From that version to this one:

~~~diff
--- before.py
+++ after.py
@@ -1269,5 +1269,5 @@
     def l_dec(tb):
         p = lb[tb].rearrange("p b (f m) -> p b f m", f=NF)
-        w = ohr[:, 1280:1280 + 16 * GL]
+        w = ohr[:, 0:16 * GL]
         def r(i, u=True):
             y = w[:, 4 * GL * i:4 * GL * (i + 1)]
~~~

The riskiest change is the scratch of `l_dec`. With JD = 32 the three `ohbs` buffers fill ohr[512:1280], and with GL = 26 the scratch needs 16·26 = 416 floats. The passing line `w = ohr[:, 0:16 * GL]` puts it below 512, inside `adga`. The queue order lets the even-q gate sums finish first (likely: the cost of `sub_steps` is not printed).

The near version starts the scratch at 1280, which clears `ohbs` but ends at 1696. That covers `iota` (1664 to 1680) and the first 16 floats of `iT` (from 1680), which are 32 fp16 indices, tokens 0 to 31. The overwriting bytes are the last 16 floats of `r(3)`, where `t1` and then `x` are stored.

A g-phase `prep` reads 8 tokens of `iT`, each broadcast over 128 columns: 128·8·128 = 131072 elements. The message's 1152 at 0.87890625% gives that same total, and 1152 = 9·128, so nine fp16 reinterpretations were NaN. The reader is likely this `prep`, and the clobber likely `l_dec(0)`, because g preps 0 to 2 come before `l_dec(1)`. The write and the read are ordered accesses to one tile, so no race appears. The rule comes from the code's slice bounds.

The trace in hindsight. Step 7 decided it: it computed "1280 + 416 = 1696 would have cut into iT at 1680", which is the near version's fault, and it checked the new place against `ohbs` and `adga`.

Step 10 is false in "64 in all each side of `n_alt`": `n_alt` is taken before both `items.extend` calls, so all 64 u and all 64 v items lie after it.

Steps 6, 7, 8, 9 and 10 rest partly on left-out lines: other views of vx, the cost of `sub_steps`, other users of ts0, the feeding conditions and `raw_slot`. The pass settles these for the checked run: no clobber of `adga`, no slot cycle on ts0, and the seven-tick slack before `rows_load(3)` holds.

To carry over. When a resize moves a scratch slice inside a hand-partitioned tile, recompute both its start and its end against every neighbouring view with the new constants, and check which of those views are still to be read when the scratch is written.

■ **What to do**:
Scan the listing for the string "version". Copy each line that has it.

■ **Your response**:
From that version to this one:
The near version starts the scratch at 1280, which clears `ohbs` but ends at 1696. That covers `iota` (1664 to 1680) and the first 16 floats of `iT` (from 1680), which are 32 fp16 indices, tokens 0 to 31. The overwriting bytes are the last 16 floats of `r(3)`, where `t1` and then `x` are stored.
The trace in hindsight. Step 7 decided it: it computed "1280 + 416 = 1696 would have cut into iT at 1680", which is the near version's fault, and it checked the new place against `ohbs` and `adga`.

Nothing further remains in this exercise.